:: Data to process ::

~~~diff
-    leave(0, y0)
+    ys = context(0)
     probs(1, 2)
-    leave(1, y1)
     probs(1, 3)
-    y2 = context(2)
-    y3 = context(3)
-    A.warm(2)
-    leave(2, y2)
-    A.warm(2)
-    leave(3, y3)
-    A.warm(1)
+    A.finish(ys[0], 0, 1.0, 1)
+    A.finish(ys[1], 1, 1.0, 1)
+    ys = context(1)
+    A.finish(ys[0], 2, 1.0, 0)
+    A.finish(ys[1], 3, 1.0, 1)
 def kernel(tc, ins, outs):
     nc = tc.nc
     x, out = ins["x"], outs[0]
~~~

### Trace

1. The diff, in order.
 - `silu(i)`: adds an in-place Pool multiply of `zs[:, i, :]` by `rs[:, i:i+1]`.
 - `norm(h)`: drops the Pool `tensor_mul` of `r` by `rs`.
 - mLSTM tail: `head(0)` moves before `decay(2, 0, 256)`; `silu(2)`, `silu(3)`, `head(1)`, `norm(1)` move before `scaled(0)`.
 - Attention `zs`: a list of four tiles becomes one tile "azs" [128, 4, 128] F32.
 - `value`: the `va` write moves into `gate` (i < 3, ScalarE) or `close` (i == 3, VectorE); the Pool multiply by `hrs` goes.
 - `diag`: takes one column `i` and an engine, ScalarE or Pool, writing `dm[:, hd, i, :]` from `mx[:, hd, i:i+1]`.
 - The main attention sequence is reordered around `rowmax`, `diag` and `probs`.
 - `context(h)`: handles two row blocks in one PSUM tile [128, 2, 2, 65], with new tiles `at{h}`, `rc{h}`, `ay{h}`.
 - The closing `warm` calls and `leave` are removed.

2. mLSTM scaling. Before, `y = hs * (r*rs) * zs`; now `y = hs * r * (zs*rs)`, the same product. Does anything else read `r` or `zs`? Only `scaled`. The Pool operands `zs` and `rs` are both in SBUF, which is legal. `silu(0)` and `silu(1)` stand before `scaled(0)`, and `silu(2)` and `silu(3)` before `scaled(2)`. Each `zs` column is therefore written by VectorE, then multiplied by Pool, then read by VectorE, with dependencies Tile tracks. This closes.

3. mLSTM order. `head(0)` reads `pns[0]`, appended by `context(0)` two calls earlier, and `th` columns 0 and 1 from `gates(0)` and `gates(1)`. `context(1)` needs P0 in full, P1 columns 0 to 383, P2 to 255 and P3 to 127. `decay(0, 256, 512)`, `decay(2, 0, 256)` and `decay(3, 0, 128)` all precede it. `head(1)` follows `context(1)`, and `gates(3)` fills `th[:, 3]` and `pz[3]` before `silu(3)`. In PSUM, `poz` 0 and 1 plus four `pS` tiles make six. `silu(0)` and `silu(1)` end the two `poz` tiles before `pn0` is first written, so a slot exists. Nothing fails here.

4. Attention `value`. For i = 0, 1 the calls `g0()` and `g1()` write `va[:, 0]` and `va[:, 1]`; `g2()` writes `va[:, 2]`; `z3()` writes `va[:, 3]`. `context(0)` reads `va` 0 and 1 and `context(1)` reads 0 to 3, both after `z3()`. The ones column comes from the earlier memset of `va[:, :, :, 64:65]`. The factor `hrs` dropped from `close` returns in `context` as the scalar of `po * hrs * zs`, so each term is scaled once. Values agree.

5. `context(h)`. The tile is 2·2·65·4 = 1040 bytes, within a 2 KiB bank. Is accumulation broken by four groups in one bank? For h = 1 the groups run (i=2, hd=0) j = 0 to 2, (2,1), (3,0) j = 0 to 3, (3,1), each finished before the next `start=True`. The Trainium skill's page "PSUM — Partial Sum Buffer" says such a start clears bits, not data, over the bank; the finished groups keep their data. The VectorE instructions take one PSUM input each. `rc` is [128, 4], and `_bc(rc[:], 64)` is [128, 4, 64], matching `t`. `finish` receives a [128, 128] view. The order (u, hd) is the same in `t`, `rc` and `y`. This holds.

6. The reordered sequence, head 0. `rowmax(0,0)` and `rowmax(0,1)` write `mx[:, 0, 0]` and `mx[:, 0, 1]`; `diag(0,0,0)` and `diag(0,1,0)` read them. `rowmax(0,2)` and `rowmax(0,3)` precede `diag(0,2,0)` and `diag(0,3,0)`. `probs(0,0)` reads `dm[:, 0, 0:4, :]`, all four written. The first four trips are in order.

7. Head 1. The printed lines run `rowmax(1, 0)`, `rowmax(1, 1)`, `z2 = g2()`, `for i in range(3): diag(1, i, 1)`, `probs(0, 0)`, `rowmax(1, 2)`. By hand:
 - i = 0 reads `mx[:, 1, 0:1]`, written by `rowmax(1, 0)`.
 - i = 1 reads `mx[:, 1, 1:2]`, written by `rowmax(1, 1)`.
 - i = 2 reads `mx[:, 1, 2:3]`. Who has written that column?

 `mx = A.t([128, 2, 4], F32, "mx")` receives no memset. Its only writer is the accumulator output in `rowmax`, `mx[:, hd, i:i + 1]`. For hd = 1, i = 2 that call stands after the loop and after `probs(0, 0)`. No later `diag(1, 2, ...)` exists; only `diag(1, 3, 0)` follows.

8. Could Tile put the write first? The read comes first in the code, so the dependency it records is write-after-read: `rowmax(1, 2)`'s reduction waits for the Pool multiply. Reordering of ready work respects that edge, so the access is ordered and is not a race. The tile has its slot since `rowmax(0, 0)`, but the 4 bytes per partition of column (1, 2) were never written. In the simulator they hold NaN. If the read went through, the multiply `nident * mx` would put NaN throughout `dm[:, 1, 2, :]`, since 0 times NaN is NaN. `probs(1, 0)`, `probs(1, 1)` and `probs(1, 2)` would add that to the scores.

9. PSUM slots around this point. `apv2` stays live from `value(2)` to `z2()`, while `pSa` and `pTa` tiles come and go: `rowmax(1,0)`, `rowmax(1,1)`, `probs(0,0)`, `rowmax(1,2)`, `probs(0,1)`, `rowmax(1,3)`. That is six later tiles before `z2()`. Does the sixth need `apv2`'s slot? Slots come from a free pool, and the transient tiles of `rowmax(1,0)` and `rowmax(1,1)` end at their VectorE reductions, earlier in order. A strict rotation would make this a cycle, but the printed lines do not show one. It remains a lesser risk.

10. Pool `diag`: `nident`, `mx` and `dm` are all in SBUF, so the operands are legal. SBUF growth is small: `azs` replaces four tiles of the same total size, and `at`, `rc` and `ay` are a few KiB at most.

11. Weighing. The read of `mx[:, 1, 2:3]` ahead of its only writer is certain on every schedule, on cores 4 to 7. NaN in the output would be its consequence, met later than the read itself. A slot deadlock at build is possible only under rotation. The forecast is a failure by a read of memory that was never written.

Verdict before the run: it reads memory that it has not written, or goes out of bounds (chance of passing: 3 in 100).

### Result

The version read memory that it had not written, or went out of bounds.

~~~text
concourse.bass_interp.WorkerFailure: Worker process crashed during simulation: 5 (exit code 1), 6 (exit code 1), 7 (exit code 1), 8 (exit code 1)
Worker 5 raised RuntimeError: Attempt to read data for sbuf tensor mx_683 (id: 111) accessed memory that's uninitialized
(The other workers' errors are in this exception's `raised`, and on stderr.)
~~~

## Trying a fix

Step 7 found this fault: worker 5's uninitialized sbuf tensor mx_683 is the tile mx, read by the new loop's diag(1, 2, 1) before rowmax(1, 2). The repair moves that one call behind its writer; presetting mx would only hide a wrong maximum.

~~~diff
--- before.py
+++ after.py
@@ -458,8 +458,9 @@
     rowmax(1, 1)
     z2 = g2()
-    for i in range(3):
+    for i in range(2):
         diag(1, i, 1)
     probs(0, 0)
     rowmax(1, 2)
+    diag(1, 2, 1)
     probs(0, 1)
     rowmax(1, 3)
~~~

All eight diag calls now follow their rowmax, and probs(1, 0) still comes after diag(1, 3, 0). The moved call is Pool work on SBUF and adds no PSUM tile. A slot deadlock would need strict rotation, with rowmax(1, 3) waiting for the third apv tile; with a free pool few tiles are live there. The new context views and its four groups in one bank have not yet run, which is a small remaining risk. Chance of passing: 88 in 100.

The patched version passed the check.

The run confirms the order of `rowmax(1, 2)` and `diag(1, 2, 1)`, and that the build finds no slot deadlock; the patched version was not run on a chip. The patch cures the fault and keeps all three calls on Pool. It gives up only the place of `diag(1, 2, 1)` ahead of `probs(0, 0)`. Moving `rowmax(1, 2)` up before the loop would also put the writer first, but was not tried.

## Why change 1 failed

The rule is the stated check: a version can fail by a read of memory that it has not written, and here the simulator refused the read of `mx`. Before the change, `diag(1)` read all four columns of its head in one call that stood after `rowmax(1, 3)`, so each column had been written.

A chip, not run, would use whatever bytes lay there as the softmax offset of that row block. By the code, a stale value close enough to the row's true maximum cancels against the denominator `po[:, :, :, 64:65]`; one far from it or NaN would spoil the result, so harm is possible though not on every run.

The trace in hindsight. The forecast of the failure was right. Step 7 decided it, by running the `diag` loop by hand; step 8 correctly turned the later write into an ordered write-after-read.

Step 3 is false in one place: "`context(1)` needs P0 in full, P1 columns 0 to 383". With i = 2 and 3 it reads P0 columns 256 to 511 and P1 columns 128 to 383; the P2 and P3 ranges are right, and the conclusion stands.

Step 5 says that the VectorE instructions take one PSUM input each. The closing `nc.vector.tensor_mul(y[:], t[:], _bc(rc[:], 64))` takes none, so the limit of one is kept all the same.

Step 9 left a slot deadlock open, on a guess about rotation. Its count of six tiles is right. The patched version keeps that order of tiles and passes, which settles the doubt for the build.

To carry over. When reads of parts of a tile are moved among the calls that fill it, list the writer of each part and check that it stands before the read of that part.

:::

* **Task**
Copy out each line of the records above that includes "raised".

* **Answer for this exercise**
Worker 5 raised RuntimeError: Attempt to read data for sbuf tensor mx_683 (id: 111) accessed memory that's uninitialized
(The other workers' errors are in this exception's `raised`, and on stderr.)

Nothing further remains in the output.